Data to use Block Start

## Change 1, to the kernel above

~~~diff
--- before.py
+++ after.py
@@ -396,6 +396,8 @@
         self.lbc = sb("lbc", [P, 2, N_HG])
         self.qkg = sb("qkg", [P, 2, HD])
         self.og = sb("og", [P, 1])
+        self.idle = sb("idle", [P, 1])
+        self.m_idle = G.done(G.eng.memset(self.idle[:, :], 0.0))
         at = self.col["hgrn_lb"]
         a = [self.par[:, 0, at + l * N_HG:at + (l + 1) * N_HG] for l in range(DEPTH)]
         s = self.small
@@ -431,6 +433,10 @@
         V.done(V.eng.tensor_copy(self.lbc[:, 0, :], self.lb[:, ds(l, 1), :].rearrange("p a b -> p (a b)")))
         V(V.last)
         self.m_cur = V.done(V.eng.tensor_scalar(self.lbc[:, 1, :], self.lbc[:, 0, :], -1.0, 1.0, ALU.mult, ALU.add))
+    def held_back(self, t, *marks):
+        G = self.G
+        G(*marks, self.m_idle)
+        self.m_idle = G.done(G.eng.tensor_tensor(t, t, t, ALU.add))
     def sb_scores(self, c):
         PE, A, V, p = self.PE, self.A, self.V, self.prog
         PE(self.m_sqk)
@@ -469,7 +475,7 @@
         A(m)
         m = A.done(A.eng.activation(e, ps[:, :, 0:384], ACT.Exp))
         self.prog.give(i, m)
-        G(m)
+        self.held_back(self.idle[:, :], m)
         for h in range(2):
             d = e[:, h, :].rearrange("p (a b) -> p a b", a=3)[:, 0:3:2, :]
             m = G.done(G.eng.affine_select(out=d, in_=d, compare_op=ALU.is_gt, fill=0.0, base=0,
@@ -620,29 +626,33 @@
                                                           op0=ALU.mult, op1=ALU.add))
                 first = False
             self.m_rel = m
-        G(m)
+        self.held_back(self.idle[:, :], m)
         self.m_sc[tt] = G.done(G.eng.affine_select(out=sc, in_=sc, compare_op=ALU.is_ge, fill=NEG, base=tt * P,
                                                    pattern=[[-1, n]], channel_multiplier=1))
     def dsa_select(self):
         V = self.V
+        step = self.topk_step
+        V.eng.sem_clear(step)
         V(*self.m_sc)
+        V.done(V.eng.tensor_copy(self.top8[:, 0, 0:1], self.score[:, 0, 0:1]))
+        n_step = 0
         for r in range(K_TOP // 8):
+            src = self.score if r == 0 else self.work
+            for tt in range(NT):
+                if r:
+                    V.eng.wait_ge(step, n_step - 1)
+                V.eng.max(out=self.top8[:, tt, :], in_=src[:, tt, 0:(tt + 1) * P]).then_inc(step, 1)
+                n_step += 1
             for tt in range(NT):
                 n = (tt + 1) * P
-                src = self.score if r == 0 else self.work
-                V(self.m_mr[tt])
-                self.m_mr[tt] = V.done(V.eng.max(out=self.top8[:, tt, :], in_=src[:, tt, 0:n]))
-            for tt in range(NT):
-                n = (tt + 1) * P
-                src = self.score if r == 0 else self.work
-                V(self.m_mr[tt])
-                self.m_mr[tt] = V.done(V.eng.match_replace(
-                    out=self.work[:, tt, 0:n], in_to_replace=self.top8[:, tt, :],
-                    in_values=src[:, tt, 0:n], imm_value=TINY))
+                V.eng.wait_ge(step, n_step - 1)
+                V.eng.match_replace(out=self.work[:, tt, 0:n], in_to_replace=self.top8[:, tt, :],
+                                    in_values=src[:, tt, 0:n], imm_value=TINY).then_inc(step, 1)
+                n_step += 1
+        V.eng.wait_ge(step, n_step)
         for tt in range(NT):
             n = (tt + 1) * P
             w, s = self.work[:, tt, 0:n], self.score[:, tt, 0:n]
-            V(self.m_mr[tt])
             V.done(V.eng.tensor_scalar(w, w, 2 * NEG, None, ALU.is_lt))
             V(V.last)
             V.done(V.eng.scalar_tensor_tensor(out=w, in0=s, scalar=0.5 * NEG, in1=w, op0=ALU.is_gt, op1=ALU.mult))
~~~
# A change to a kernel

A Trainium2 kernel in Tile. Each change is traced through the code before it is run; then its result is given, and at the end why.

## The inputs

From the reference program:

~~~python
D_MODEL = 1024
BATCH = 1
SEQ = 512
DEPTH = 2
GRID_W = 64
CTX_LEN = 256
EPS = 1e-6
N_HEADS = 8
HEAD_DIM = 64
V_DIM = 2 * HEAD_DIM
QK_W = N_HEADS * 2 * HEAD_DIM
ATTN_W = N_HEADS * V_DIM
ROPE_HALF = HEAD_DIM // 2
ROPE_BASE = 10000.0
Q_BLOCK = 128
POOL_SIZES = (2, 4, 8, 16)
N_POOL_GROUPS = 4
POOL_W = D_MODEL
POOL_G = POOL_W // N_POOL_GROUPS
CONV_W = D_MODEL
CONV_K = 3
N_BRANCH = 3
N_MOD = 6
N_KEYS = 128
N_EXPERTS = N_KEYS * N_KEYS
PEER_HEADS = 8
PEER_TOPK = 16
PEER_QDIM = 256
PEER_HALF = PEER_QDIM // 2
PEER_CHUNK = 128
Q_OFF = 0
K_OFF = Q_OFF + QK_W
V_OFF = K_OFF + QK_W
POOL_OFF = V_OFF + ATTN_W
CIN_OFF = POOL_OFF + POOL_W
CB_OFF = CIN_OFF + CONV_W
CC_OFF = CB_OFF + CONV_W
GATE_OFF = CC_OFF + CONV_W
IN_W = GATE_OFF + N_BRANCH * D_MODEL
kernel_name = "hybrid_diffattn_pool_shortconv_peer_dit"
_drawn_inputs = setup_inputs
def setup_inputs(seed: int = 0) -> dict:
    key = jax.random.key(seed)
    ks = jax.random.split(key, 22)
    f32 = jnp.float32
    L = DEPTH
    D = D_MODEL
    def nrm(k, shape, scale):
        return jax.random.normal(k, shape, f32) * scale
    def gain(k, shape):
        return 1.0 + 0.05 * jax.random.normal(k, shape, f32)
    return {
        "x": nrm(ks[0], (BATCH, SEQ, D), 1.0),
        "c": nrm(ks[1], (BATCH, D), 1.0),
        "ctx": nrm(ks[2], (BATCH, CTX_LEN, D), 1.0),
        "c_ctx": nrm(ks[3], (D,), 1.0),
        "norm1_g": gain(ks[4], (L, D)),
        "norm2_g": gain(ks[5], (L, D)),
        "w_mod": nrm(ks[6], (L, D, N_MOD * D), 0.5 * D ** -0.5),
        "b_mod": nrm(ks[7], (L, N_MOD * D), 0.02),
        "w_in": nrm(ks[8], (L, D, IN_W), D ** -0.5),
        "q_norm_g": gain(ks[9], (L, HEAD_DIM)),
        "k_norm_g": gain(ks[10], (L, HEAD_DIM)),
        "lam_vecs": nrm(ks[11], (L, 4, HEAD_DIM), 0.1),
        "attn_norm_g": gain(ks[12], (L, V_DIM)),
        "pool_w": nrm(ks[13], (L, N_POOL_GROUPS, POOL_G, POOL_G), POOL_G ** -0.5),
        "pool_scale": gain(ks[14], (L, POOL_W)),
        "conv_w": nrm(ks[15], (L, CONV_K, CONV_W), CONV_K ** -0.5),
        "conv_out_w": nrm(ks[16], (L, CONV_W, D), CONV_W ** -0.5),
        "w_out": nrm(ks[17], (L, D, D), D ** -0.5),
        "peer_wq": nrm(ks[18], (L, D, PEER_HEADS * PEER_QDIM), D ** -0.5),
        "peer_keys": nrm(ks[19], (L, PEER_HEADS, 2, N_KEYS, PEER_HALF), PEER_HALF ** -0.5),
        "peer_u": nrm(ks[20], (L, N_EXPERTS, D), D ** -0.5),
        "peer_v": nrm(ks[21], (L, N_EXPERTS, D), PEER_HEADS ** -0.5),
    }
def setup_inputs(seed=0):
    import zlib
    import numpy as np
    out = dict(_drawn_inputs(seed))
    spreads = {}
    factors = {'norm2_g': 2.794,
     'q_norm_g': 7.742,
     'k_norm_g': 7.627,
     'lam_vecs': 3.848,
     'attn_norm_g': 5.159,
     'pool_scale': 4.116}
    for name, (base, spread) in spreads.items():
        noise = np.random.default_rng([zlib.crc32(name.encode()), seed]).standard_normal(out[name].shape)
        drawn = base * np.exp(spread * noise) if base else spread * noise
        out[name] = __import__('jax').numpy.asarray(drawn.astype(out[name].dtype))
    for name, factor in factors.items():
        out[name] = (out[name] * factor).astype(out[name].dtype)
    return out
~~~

Data to use Block End

# [Directions for this task]
Each line in the data that holds the string "else" must be returned.

# [The answer]
+            src = self.score if r == 0 else self.work
-                src = self.score if r == 0 else self.work
-                src = self.score if r == 0 else self.work
        drawn = base * np.exp(spread * noise) if base else spread * noise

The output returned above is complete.